***** MATERIAL SUPPLIED

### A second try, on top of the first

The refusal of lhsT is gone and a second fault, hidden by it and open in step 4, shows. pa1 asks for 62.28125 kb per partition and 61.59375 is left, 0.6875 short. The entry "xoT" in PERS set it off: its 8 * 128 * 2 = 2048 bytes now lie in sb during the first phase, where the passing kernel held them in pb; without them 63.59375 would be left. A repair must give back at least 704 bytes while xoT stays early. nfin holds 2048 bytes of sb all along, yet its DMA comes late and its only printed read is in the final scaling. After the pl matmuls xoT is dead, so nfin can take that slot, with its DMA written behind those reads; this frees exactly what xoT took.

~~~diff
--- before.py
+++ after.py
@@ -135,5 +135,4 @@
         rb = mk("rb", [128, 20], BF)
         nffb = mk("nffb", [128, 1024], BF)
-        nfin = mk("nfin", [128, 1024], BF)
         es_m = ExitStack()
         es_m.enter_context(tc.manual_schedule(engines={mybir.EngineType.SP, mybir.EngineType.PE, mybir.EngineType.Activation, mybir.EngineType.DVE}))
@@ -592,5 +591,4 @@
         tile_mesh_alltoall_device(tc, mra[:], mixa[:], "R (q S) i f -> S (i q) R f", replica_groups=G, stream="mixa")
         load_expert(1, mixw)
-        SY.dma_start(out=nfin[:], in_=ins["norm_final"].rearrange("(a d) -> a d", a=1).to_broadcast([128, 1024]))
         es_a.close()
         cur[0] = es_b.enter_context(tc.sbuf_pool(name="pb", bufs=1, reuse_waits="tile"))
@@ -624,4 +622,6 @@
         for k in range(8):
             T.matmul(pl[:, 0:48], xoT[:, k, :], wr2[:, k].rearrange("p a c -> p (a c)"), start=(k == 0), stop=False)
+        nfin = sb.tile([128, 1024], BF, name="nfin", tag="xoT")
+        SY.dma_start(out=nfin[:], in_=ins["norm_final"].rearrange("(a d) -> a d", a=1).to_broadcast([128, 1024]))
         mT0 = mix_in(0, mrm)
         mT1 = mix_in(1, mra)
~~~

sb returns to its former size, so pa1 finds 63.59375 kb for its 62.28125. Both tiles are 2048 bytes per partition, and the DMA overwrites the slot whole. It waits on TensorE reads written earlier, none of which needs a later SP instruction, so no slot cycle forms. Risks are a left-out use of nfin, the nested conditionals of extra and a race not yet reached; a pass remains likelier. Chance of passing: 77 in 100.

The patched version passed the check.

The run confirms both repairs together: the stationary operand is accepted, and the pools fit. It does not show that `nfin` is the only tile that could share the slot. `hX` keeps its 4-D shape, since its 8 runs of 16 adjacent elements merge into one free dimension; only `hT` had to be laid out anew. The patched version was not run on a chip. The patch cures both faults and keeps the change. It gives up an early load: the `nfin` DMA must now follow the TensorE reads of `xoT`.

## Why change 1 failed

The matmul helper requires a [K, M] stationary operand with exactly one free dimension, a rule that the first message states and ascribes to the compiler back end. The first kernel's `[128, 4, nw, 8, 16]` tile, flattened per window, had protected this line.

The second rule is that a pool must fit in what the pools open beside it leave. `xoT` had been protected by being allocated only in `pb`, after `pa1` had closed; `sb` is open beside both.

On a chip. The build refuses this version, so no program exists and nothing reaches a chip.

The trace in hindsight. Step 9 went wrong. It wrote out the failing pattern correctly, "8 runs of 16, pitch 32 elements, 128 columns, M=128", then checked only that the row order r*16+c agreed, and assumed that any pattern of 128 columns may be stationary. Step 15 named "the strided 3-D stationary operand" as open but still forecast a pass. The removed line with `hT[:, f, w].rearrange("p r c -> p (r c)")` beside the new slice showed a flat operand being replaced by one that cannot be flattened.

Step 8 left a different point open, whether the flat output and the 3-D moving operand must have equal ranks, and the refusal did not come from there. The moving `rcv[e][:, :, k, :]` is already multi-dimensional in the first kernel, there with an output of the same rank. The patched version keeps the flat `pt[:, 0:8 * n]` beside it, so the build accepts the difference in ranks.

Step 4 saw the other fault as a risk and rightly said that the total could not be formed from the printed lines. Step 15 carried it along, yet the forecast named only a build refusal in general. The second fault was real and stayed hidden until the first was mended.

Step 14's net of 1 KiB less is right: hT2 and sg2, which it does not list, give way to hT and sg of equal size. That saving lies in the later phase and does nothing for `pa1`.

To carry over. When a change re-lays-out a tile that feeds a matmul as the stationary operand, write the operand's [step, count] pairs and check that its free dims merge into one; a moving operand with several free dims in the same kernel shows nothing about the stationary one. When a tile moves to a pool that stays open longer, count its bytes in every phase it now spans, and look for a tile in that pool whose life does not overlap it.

**********

## YOUR INSTRUCTIONS
In the data above, find the line that contains "## Why change 1 failed" and the line that contains "Step 8 left". Repeat exactly those lines and every line between them, and only those.

## YOUR RESPONSE
## Why change 1 failed

The matmul helper requires a [K, M] stationary operand with exactly one free dimension, a rule that the first message states and ascribes to the compiler back end. The first kernel's `[128, 4, nw, 8, 16]` tile, flattened per window, had protected this line.

The second rule is that a pool must fit in what the pools open beside it leave. `xoT` had been protected by being allocated only in `pb`, after `pa1` had closed; `sb` is open beside both.

On a chip. The build refuses this version, so no program exists and nothing reaches a chip.

The trace in hindsight. Step 9 went wrong. It wrote out the failing pattern correctly, "8 runs of 16, pitch 32 elements, 128 columns, M=128", then checked only that the row order r*16+c agreed, and assumed that any pattern of 128 columns may be stationary. Step 15 named "the strided 3-D stationary operand" as open but still forecast a pass. The removed line with `hT[:, f, w].rearrange("p r c -> p (r c)")` beside the new slice showed a flat operand being replaced by one that cannot be flattened.

Step 8 left a different point open, whether the flat output and the 3-D moving operand must have equal ranks, and the refusal did not come from there. The moving `rcv[e][:, :, k, :]` is already multi-dimensional in the first kernel, there with an output of the same rank. The patched version keeps the flat `pt[:, 0:8 * n]` beside it, so the build accepts the difference in ranks.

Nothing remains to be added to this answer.